Stored data entries:

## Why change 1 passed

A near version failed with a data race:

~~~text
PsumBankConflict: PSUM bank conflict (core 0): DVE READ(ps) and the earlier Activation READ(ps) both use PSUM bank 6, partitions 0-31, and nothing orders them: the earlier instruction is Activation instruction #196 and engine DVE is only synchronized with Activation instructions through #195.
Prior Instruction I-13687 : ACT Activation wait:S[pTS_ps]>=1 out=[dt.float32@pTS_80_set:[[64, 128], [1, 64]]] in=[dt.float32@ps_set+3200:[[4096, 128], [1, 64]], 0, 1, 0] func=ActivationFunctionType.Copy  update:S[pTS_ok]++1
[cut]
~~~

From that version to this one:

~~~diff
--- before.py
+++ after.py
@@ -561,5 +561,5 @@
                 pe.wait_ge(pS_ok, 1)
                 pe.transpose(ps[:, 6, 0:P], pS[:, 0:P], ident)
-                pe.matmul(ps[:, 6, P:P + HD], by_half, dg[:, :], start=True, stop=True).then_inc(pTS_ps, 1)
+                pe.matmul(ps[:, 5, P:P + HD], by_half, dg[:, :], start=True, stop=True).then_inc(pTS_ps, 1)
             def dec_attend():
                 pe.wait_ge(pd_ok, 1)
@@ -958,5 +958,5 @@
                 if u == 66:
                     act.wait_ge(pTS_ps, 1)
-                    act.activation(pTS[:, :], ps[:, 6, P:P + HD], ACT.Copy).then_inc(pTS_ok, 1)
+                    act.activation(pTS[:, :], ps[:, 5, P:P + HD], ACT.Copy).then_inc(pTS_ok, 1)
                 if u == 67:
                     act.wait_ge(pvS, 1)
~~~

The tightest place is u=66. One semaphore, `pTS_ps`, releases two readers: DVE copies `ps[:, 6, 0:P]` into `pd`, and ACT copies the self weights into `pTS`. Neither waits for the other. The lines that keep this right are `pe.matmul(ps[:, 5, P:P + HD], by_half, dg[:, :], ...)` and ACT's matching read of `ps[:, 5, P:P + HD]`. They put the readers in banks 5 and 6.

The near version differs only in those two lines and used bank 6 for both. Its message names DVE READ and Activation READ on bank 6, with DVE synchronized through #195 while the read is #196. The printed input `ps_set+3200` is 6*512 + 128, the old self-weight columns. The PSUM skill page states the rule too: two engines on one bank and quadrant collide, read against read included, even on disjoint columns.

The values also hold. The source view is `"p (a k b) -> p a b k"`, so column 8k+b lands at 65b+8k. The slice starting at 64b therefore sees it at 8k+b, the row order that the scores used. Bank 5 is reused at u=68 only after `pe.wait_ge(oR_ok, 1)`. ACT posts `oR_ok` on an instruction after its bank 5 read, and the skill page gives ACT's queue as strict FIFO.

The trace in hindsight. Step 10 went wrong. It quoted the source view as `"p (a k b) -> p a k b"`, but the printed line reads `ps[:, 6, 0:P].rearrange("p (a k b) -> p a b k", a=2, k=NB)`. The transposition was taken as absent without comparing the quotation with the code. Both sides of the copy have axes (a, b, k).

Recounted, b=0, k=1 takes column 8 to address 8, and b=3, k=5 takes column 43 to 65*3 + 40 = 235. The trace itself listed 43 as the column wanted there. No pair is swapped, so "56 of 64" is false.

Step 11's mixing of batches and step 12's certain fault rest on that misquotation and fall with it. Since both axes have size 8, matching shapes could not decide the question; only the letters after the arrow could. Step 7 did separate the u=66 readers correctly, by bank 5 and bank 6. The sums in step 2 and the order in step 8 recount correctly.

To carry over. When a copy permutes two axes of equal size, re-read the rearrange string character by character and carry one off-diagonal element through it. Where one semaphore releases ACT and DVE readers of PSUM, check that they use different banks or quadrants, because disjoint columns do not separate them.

▸ Task instructions
Whenever the word "readers" shows up in a line, that line counts. Say how many lines of the data count, giving the number alone.

▸ Your response
3